Goal of the exercise – Transcribe the data below verbatim from the line with "It touches PSUM" to the line with "and three waits.". Include both of those lines.

Data entries
##############################

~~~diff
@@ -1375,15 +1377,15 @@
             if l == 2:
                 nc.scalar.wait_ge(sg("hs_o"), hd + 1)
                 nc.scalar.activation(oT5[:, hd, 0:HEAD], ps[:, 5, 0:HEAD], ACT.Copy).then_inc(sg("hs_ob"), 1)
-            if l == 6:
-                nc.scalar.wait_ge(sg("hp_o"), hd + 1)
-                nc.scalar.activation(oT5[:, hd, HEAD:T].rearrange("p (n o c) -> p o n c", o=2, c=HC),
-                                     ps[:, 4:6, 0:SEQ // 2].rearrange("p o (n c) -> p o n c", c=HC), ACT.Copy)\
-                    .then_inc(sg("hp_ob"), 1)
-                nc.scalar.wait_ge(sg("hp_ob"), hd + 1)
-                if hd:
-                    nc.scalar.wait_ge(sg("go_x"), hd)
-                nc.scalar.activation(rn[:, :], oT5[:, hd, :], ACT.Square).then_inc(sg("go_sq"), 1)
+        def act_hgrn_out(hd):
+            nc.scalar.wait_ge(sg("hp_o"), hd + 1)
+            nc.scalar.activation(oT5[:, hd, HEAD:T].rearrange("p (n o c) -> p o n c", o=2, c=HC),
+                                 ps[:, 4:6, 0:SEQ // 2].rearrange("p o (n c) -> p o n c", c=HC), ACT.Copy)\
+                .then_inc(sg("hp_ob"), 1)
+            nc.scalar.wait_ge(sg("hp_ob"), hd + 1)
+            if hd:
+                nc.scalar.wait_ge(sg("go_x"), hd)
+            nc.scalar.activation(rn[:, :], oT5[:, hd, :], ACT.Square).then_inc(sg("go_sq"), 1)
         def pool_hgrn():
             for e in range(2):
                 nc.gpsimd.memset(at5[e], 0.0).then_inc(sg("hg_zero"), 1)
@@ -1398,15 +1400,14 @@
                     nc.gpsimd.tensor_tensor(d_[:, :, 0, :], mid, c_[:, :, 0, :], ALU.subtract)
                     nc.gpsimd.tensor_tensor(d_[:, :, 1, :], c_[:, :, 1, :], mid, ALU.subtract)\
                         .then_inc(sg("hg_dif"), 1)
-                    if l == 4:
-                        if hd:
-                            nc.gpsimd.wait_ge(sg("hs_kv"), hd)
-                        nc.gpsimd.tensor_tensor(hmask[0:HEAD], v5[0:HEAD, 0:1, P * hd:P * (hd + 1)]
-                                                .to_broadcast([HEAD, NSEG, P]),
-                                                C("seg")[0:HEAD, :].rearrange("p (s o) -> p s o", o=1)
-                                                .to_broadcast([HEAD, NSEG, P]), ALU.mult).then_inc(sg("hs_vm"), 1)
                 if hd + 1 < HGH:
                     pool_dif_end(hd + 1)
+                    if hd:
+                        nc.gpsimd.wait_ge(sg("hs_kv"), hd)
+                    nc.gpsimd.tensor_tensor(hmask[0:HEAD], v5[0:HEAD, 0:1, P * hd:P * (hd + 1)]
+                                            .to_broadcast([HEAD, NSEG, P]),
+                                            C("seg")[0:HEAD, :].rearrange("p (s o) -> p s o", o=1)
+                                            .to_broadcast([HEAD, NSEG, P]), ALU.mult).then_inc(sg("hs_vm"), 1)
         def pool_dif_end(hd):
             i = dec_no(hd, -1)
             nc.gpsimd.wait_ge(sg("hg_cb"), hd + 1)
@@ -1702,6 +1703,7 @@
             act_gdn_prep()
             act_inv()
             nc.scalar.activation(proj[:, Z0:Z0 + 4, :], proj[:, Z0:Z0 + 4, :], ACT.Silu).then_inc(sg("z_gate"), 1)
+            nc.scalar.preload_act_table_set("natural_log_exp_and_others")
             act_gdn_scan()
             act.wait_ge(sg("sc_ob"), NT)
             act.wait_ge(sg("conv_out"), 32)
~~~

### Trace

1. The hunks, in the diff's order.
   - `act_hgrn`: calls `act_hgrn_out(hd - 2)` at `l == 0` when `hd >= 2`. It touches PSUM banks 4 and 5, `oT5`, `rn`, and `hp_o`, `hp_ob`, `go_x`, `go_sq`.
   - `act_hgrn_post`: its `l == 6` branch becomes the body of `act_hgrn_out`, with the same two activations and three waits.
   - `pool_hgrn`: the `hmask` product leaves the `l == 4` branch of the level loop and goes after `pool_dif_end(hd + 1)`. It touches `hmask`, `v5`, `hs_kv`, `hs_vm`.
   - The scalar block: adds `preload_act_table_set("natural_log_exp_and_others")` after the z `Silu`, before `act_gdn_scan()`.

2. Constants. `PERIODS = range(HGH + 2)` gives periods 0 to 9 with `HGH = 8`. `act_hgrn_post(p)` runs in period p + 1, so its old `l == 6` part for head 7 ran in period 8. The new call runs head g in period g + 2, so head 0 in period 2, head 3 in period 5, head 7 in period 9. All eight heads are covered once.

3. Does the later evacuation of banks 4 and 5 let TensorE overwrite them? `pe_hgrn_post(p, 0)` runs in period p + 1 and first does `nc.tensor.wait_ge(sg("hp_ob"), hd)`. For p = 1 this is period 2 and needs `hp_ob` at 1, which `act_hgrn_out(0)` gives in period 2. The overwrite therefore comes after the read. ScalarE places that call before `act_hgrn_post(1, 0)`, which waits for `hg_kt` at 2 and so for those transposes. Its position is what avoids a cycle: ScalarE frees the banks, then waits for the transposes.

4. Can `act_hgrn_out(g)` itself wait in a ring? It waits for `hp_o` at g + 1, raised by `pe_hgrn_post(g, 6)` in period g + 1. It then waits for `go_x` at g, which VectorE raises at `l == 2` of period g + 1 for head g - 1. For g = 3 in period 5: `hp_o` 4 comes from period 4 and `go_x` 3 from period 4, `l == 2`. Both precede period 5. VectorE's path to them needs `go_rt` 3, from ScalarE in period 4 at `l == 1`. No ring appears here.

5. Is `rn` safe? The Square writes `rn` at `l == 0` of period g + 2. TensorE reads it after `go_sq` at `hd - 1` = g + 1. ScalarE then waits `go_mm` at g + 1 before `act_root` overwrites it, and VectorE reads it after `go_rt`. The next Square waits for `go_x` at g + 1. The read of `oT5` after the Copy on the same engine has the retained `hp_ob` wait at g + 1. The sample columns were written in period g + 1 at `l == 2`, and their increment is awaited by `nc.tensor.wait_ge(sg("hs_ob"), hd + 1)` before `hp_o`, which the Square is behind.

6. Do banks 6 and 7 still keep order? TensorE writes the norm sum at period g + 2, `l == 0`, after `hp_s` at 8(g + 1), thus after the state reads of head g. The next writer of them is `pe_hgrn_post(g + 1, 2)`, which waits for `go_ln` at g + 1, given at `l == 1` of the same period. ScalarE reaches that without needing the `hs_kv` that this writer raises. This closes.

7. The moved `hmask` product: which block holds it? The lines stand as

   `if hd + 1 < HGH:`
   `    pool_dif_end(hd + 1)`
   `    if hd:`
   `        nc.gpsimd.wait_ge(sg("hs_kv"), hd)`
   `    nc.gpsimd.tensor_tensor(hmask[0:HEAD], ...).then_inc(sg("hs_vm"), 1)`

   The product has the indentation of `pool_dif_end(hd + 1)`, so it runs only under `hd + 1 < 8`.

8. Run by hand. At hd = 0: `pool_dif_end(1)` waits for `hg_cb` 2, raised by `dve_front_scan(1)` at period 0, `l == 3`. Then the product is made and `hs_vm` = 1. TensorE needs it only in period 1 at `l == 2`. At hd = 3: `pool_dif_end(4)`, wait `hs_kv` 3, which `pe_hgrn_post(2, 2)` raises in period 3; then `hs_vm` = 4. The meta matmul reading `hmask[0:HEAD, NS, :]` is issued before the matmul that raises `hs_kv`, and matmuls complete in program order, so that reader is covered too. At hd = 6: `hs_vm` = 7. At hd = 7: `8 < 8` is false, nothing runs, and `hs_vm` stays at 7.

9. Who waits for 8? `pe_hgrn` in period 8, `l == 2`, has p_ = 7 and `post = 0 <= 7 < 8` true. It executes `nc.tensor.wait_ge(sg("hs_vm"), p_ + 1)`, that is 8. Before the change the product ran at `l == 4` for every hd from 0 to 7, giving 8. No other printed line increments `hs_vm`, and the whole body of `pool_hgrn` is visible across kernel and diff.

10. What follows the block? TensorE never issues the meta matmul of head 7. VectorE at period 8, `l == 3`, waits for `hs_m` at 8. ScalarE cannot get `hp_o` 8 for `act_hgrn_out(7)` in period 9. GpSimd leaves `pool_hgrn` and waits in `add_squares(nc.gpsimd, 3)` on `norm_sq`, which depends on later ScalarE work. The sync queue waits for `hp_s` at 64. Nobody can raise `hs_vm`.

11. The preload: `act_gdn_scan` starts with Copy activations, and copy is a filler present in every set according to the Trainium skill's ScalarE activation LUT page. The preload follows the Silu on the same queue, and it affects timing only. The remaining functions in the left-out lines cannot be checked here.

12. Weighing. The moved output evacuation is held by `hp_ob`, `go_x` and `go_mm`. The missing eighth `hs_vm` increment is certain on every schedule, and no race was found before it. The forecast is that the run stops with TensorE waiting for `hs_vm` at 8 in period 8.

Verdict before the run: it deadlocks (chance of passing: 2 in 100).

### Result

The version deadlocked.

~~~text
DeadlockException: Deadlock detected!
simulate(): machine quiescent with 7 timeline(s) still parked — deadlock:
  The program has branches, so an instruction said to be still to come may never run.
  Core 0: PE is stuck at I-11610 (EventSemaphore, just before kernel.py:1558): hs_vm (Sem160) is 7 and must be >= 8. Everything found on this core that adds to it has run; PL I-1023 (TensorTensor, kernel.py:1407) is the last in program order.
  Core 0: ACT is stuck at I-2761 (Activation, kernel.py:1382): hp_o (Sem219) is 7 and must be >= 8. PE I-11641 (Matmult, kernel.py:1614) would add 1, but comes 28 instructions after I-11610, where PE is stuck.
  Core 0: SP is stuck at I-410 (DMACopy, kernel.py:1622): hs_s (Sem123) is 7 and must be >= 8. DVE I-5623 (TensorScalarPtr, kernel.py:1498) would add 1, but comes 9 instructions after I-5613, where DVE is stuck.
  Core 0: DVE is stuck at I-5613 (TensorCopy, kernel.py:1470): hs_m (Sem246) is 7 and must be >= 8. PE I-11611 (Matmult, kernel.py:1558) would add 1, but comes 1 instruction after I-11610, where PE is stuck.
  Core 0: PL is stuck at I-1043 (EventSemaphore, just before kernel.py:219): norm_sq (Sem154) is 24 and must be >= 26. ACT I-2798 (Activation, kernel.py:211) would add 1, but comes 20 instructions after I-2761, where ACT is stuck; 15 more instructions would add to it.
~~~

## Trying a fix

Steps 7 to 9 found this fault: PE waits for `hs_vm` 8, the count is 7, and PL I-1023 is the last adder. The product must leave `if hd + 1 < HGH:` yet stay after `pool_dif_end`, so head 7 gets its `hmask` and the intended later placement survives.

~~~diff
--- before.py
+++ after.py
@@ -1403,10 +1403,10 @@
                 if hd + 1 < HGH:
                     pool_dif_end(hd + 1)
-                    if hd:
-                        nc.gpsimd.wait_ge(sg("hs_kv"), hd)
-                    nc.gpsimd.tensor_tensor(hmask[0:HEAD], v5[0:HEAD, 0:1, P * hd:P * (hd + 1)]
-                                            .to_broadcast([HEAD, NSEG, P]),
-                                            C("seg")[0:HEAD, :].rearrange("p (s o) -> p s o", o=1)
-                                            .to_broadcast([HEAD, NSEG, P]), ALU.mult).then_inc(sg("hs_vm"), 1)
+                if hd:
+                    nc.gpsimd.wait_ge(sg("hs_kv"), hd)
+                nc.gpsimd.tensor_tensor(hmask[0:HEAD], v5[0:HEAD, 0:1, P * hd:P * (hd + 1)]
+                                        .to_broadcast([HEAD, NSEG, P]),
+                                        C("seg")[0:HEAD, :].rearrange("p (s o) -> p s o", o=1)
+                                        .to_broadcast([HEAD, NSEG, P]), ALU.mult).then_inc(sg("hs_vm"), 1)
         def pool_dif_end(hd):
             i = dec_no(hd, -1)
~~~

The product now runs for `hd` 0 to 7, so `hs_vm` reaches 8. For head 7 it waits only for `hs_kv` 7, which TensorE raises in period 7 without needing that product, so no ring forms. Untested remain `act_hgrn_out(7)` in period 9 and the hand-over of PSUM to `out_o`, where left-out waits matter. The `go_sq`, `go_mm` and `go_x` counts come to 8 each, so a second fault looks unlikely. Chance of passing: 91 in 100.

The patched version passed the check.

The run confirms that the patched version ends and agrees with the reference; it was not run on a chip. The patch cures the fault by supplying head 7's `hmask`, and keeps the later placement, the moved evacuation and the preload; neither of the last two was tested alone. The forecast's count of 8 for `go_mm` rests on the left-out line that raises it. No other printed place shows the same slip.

##############################

Task response –
   - `act_hgrn`: calls `act_hgrn_out(hd - 2)` at `l == 0` when `hd >= 2`. It touches PSUM banks 4 and 5, `oT5`, `rn`, and `hp_o`, `hp_ob`, `go_x`, `go_sq`.
   - `act_hgrn_post`: its `l == 6` branch becomes the body of `act_hgrn_out`, with the same two activations and three waits.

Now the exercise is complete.